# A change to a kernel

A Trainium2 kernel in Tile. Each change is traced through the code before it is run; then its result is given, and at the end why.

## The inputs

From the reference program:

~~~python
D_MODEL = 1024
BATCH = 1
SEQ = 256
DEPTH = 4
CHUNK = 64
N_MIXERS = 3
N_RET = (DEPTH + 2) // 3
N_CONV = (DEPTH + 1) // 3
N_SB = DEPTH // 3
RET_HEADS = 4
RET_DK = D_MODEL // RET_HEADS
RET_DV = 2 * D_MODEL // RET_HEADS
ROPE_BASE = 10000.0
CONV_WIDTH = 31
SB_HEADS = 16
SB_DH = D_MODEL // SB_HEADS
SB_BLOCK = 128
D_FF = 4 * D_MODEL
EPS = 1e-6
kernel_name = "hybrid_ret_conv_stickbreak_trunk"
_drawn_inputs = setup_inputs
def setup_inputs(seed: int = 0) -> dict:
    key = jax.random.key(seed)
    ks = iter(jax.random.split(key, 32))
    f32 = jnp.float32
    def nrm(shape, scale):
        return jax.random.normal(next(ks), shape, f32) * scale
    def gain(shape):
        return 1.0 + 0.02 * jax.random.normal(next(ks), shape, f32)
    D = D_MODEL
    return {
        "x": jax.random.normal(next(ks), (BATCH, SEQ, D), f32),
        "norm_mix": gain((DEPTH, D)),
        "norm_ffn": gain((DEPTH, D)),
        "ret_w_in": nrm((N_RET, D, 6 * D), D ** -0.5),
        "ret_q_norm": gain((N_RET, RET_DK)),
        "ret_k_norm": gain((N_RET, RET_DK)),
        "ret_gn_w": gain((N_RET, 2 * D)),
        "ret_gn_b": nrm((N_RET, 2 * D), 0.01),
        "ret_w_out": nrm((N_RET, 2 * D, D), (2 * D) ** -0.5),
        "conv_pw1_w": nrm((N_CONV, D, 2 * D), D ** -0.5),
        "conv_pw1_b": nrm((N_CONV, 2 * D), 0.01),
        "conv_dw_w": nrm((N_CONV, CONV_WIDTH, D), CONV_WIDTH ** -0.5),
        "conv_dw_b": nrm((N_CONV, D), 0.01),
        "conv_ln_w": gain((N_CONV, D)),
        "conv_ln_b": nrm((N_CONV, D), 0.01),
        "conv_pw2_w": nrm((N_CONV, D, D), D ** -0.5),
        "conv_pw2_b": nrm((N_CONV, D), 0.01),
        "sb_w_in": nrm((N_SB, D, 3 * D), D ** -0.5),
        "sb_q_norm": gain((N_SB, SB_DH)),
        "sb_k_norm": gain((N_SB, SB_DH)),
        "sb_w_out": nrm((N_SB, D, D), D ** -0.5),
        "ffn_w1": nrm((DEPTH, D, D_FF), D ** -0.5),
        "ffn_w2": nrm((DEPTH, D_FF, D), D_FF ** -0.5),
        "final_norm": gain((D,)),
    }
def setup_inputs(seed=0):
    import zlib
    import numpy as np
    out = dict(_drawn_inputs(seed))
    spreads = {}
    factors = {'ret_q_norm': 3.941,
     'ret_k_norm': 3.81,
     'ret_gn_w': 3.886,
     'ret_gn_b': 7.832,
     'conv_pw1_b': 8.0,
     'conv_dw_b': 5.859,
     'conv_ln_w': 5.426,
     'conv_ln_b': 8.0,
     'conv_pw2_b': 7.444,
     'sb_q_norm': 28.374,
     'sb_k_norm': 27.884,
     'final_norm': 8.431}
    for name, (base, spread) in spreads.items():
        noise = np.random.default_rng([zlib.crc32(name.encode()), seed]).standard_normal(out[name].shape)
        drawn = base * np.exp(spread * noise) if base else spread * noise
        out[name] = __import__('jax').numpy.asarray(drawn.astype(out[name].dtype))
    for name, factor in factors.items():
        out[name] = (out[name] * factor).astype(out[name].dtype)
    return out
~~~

■ PROBLEM ■
Among the lines above, find the ones containing "spreads" and copy them.

■ EXERCISE OUTPUT ■
    spreads = {}
    for name, (base, spread) in spreads.items():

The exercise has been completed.